=== Task brief ===
Below are the entries to work from; restate word for word the portion that opens with the line containing "products to trip 1." and closes with the line containing "is earlier work.", keeping both.

───── Data records ─────

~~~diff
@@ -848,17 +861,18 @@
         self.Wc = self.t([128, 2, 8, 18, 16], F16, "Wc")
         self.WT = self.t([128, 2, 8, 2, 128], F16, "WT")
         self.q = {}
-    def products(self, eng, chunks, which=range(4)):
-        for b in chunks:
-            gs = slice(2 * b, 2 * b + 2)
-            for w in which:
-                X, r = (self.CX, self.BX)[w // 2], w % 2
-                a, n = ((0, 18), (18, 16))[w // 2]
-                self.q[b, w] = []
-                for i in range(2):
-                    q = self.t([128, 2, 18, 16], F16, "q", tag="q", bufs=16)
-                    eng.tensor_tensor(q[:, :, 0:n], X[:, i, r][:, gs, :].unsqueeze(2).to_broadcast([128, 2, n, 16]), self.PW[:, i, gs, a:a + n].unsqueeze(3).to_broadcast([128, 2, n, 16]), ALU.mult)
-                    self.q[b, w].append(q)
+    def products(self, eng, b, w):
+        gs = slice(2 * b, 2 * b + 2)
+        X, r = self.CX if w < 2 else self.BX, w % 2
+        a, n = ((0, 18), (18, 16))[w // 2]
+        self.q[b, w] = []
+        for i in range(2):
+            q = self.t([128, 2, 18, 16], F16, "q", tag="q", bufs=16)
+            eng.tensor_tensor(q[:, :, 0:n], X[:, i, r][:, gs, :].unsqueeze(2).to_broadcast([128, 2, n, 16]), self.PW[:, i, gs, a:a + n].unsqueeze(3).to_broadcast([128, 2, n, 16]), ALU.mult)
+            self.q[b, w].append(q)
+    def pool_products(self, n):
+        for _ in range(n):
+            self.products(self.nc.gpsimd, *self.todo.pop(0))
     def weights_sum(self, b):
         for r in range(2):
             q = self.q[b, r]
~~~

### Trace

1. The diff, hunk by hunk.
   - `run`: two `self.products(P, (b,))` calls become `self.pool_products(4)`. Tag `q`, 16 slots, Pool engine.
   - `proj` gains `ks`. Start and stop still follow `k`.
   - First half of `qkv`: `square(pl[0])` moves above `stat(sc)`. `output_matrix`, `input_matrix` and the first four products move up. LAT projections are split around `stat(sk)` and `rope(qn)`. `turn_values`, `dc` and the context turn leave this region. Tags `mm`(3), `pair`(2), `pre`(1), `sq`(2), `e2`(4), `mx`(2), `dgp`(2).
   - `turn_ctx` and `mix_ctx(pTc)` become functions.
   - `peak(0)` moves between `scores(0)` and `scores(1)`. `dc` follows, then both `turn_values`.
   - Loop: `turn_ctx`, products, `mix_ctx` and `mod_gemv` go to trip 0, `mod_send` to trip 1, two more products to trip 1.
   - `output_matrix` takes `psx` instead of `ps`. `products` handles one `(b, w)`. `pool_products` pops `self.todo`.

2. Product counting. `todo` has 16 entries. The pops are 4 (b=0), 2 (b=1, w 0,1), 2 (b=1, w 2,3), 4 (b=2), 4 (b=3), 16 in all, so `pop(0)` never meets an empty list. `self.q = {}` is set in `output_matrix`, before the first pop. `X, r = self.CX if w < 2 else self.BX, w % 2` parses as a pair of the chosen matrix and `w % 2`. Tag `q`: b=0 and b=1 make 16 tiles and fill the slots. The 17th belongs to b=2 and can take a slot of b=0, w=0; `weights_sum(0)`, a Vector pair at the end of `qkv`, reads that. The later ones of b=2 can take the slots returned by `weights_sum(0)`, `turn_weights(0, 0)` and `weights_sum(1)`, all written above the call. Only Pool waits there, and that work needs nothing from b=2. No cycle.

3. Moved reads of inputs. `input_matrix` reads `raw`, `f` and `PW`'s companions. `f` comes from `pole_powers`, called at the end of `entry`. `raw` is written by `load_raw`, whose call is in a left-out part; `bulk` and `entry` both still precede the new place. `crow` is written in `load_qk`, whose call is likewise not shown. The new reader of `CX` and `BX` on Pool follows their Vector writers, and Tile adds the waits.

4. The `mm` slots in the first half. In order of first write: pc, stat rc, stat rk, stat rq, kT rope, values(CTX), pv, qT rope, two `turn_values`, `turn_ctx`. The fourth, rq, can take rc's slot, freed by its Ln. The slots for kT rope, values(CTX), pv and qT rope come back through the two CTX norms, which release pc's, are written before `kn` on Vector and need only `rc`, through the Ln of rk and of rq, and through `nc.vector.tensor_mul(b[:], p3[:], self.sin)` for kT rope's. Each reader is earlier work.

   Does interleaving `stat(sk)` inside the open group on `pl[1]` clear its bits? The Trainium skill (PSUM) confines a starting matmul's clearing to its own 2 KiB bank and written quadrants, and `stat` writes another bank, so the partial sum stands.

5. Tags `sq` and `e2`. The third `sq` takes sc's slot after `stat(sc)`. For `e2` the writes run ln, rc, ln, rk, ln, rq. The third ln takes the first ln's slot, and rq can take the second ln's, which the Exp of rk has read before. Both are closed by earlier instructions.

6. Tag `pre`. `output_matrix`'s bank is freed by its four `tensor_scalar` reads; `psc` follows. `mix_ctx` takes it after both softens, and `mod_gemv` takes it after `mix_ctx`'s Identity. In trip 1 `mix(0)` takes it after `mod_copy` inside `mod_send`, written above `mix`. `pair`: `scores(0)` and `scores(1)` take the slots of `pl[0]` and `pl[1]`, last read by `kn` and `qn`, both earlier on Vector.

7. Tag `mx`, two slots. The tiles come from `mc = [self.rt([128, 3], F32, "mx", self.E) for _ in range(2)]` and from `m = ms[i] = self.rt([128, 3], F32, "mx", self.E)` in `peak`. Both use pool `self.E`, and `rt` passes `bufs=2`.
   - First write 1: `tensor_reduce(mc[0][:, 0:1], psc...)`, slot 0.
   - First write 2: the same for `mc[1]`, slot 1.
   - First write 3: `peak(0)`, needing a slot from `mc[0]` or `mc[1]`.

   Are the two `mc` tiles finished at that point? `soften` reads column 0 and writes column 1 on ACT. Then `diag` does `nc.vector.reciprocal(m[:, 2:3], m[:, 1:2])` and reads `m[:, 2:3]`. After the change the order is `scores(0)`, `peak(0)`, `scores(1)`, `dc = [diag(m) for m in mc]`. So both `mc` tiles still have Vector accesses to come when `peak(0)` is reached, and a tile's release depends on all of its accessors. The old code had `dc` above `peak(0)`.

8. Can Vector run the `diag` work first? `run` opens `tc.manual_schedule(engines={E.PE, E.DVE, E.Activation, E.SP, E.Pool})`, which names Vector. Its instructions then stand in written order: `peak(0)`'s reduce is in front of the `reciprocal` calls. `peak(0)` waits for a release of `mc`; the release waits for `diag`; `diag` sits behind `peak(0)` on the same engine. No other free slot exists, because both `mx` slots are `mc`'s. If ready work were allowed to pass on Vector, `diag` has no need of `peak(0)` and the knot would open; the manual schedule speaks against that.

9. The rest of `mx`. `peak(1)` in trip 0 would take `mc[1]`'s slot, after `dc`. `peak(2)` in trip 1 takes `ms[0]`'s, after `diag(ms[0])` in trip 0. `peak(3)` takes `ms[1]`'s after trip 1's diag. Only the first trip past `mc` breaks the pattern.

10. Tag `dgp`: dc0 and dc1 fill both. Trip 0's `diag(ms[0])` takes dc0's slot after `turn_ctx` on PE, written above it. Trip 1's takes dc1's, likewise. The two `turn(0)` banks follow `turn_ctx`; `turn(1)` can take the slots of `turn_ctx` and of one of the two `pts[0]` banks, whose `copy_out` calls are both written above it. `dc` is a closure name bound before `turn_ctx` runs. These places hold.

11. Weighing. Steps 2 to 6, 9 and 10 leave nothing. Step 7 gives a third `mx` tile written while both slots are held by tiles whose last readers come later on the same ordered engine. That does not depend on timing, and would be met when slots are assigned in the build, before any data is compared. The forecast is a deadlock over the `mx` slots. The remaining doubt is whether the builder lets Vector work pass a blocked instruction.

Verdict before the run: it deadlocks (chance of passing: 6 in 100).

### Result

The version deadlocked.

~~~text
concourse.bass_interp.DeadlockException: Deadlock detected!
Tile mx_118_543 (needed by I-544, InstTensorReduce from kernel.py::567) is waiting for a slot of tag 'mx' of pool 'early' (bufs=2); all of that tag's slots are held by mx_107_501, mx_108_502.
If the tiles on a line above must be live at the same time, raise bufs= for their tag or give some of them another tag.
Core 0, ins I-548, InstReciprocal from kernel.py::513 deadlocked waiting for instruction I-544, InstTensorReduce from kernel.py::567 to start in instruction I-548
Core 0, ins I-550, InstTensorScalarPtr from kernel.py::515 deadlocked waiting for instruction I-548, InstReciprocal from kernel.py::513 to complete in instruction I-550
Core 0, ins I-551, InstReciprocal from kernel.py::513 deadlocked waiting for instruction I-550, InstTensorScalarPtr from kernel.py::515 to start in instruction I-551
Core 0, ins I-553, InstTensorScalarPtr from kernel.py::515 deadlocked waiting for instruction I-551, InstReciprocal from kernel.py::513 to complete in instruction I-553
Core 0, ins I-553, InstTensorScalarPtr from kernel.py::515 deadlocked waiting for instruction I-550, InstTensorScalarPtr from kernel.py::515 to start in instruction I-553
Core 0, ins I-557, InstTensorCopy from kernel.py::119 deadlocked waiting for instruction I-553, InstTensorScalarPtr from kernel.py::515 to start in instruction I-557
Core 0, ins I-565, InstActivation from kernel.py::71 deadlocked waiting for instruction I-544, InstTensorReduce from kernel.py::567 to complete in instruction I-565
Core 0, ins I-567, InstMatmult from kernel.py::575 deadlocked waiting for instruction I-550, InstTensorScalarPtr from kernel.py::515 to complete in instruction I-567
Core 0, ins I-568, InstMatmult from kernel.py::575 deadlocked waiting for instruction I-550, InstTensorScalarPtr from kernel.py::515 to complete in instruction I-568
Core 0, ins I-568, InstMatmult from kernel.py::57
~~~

─────

=== Answer to the exercise ===
   - Loop: `turn_ctx`, products, `mix_ctx` and `mod_gemv` go to trip 0, `mod_send` to trip 1, two more products to trip 1.
   - `output_matrix` takes `psx` instead of `ps`. `products` handles one `(b, w)`. `pool_products` pops `self.todo`.

2. Product counting. `todo` has 16 entries. The pops are 4 (b=0), 2 (b=1, w 0,1), 2 (b=1, w 2,3), 4 (b=2), 4 (b=3), 16 in all, so `pop(0)` never meets an empty list. `self.q = {}` is set in `output_matrix`, before the first pop. `X, r = self.CX if w < 2 else self.BX, w % 2` parses as a pair of the chosen matrix and `w % 2`. Tag `q`: b=0 and b=1 make 16 tiles and fill the slots. The 17th belongs to b=2 and can take a slot of b=0, w=0; `weights_sum(0)`, a Vector pair at the end of `qkv`, reads that. The later ones of b=2 can take the slots returned by `weights_sum(0)`, `turn_weights(0, 0)` and `weights_sum(1)`, all written above the call. Only Pool waits there, and that work needs nothing from b=2. No cycle.

3. Moved reads of inputs. `input_matrix` reads `raw`, `f` and `PW`'s companions. `f` comes from `pole_powers`, called at the end of `entry`. `raw` is written by `load_raw`, whose call is in a left-out part; `bulk` and `entry` both still precede the new place. `crow` is written in `load_qk`, whose call is likewise not shown. The new reader of `CX` and `BX` on Pool follows their Vector writers, and Tile adds the waits.

4. The `mm` slots in the first half. In order of first write: pc, stat rc, stat rk, stat rq, kT rope, values(CTX), pv, qT rope, two `turn_values`, `turn_ctx`. The fourth, rq, can take rc's slot, freed by its Ln. The slots for kT rope, values(CTX), pv and qT rope come back through the two CTX norms, which release pc's, are written before `kn` on Vector and need only `rc`, through the Ln of rk and of rq, and through `nc.vector.tensor_mul(b[:], p3[:], self.sin)` for kT rope's. Each reader is earlier work.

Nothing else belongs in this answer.